** Material for the task follows **
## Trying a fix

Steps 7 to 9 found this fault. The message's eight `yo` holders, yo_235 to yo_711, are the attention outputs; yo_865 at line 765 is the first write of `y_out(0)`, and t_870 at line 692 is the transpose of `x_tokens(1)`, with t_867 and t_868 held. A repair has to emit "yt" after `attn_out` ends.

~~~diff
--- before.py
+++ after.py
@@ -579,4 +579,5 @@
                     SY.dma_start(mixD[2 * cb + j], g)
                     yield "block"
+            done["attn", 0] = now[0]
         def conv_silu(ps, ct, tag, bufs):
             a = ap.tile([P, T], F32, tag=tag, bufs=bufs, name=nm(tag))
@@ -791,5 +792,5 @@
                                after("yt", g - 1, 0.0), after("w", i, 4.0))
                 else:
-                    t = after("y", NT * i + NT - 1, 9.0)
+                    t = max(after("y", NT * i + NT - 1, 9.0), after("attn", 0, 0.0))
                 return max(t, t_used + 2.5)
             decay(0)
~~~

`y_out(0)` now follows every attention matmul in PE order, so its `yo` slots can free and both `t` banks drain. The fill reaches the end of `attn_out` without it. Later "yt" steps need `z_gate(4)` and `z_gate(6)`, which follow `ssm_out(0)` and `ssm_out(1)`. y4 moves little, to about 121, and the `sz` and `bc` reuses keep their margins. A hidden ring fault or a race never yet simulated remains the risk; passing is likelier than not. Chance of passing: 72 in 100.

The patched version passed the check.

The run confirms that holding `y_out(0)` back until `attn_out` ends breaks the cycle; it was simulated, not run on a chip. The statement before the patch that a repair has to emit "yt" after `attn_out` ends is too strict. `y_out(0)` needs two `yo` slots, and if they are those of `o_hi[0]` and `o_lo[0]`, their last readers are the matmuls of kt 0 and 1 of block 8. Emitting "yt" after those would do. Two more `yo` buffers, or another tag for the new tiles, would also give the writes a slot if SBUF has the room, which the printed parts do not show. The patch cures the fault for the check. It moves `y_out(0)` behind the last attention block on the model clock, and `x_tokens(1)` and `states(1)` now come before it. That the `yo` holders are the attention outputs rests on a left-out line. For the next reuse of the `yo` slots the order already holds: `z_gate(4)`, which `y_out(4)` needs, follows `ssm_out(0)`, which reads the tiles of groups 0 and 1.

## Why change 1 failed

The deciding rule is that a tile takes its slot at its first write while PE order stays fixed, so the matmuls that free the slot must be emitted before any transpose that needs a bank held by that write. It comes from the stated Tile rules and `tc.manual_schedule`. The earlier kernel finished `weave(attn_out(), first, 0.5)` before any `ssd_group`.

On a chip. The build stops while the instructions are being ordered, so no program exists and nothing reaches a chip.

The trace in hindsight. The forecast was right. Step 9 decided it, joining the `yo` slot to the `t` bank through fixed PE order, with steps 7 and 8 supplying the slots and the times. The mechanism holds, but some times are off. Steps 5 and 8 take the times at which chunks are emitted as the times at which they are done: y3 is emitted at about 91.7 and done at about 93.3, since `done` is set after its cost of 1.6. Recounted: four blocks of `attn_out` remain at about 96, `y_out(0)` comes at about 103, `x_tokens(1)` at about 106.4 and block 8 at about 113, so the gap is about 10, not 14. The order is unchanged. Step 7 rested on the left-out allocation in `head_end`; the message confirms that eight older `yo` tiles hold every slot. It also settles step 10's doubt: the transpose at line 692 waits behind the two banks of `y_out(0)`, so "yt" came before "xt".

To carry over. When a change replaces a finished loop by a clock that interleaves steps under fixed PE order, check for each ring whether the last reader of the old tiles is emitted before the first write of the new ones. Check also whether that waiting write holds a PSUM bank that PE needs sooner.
** End of Material for the task **
● **Goal of the exercise**:
The answer must be a verbatim transcription of the entries above, from the first line through the line that contains "-791,5 +792,5 @@", and nothing more.

● **Answer to the exercise**:
## Trying a fix

Steps 7 to 9 found this fault. The message's eight `yo` holders, yo_235 to yo_711, are the attention outputs; yo_865 at line 765 is the first write of `y_out(0)`, and t_870 at line 692 is the transpose of `x_tokens(1)`, with t_867 and t_868 held. A repair has to emit "yt" after `attn_out` ends.

~~~diff
--- before.py
+++ after.py
@@ -579,4 +579,5 @@
                     SY.dma_start(mixD[2 * cb + j], g)
                     yield "block"
+            done["attn", 0] = now[0]
         def conv_silu(ps, ct, tag, bufs):
             a = ap.tile([P, T], F32, tag=tag, bufs=bufs, name=nm(tag))
@@ -791,5 +792,5 @@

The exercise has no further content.